§ **PROBLEM STATEMENT**
What is wanted is an exact copy of the lines from the top of the listing through the line containing "GN_EPS = 64e-5".

§ **DATA FOR ANALYSIS**
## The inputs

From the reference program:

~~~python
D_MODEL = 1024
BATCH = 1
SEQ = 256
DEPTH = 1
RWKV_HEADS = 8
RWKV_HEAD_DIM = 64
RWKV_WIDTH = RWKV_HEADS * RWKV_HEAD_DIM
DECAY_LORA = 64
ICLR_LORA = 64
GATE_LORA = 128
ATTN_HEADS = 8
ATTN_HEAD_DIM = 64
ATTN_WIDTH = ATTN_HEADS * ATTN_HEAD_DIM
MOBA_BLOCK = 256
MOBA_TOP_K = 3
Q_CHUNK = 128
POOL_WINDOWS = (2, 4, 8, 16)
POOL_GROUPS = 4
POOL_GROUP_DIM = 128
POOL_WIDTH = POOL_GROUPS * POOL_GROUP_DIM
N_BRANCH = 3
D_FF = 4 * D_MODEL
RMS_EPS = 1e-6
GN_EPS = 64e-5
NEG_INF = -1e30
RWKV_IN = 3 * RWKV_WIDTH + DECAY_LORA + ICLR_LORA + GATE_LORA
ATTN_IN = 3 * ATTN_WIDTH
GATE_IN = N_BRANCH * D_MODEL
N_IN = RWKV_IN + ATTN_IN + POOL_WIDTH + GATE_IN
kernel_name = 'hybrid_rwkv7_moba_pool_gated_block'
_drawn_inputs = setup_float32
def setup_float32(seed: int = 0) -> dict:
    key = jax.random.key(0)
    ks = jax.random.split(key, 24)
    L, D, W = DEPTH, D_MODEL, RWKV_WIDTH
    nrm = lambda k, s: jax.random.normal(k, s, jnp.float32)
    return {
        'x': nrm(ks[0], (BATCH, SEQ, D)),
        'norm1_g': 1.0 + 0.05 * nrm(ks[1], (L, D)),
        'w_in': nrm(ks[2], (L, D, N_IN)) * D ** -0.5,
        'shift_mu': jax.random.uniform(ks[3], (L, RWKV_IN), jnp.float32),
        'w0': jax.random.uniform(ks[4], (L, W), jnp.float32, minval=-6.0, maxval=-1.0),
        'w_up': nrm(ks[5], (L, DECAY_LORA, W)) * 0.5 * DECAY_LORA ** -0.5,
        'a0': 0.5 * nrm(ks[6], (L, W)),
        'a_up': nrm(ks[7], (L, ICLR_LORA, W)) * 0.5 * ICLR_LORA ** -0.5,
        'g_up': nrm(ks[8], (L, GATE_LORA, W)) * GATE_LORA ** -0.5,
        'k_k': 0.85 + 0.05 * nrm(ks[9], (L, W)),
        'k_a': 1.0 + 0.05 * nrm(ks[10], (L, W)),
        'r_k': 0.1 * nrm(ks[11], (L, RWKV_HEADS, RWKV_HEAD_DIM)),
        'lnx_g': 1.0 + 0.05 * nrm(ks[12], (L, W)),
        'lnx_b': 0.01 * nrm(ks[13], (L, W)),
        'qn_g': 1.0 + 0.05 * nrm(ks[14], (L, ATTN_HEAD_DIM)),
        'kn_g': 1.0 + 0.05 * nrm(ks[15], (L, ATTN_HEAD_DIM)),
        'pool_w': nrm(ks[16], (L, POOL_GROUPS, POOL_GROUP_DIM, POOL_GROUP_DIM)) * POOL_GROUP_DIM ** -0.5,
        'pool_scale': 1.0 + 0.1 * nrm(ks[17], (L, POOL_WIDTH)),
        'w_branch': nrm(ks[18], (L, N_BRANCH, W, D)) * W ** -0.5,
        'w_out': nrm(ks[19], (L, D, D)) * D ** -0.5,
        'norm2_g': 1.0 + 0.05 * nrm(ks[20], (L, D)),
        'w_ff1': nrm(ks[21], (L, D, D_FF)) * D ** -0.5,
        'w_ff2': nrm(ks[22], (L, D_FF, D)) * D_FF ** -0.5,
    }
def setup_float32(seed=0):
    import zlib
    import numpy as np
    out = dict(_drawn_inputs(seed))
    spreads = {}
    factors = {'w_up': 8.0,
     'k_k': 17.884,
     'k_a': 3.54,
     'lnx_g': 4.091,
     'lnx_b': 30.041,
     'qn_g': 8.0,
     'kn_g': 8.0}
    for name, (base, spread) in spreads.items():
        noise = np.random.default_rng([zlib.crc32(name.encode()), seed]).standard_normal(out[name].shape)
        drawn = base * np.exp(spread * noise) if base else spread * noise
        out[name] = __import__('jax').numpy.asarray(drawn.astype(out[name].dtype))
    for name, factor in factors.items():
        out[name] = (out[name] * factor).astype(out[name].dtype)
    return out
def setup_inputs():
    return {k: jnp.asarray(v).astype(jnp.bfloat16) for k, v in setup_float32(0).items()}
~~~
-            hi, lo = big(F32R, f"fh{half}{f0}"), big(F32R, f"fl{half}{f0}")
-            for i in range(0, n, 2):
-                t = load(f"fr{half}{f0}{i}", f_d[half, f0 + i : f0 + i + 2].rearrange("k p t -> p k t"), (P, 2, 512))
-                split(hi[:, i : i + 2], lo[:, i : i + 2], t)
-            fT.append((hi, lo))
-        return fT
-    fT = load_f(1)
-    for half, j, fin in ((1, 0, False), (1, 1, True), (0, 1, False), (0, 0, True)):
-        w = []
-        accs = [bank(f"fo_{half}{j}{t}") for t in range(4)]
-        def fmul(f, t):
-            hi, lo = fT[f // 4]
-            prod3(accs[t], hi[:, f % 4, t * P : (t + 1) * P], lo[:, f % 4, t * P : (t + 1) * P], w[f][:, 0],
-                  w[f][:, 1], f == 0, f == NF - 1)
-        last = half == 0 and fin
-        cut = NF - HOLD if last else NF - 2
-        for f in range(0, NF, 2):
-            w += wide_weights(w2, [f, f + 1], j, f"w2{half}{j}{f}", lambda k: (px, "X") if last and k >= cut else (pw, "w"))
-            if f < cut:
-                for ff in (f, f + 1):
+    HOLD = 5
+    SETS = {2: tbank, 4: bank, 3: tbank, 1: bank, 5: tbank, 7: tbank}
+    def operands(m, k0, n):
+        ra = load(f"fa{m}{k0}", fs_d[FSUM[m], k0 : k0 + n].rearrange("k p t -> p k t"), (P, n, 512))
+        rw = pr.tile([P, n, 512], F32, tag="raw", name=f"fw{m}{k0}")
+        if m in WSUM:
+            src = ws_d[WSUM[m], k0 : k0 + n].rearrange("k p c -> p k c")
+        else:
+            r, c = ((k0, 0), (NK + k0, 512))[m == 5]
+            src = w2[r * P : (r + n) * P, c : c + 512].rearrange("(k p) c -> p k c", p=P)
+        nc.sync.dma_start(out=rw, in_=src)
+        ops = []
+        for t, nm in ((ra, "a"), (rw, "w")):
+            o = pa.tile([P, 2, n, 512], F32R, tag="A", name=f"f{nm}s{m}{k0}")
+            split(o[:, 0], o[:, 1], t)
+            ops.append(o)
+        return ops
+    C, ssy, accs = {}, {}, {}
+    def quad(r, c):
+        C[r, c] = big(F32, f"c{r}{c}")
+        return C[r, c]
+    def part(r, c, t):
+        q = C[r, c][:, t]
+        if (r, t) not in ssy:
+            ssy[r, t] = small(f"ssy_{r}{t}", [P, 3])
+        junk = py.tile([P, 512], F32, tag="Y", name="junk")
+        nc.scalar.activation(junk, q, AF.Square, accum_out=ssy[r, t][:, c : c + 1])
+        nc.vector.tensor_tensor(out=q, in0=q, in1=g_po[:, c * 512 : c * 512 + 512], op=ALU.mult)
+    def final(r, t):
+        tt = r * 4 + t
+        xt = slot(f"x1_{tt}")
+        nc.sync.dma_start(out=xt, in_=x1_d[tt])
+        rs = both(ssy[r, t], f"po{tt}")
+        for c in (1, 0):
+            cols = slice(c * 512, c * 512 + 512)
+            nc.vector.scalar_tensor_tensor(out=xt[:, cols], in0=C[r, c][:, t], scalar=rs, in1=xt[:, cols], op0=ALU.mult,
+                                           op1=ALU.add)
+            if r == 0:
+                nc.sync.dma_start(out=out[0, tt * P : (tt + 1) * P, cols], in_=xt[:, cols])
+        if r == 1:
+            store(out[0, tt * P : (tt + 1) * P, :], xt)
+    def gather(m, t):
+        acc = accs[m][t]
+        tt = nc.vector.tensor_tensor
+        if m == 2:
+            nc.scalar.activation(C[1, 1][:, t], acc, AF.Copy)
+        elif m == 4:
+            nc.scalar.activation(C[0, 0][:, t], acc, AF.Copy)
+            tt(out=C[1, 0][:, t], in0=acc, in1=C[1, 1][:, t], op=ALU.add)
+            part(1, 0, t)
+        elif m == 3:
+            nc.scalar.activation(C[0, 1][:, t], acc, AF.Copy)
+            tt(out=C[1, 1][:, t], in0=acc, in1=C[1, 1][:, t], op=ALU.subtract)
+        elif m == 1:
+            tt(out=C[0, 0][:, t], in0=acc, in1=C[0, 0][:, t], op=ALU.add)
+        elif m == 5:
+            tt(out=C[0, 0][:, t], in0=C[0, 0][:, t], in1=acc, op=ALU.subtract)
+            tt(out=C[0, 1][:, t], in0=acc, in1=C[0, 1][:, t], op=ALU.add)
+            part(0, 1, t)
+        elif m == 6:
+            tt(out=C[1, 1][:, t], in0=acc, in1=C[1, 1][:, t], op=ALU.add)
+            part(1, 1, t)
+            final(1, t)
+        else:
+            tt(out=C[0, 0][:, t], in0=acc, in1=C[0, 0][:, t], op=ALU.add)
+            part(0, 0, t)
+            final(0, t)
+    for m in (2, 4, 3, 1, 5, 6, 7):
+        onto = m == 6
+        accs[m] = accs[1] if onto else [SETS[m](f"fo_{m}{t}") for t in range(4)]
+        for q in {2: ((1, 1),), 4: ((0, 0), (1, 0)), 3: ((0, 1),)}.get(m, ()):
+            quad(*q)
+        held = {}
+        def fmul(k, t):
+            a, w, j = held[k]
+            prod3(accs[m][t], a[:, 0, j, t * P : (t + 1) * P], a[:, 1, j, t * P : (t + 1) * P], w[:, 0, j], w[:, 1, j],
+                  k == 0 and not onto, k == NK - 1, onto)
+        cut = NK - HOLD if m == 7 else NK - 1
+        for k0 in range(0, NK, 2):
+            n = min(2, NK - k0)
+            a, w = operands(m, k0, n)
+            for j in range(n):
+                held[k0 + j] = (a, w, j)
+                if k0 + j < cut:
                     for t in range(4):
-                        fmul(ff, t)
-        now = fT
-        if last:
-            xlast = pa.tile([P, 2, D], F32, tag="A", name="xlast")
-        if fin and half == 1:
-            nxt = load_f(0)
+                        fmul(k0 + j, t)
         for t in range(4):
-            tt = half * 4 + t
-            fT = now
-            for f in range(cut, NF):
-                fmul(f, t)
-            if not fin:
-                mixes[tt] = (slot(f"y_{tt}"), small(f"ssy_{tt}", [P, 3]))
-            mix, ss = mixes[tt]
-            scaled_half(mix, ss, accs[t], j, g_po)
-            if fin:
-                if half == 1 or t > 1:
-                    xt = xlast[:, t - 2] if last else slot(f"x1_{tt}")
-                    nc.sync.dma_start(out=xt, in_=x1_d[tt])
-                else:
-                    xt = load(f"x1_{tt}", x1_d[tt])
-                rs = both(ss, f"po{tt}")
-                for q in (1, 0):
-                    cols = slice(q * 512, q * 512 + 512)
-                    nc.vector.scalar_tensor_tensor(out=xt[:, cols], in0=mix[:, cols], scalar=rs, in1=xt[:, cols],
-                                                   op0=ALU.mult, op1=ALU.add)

§ **SOLUTION TO THIS TASK**
## The inputs

From the reference program:

~~~python
D_MODEL = 1024
BATCH = 1
SEQ = 256
DEPTH = 1
RWKV_HEADS = 8
RWKV_HEAD_DIM = 64
RWKV_WIDTH = RWKV_HEADS * RWKV_HEAD_DIM
DECAY_LORA = 64
ICLR_LORA = 64
GATE_LORA = 128
ATTN_HEADS = 8
ATTN_HEAD_DIM = 64
ATTN_WIDTH = ATTN_HEADS * ATTN_HEAD_DIM
MOBA_BLOCK = 256
MOBA_TOP_K = 3
Q_CHUNK = 128
POOL_WINDOWS = (2, 4, 8, 16)
POOL_GROUPS = 4
POOL_GROUP_DIM = 128
POOL_WIDTH = POOL_GROUPS * POOL_GROUP_DIM
N_BRANCH = 3
D_FF = 4 * D_MODEL
RMS_EPS = 1e-6
GN_EPS = 64e-5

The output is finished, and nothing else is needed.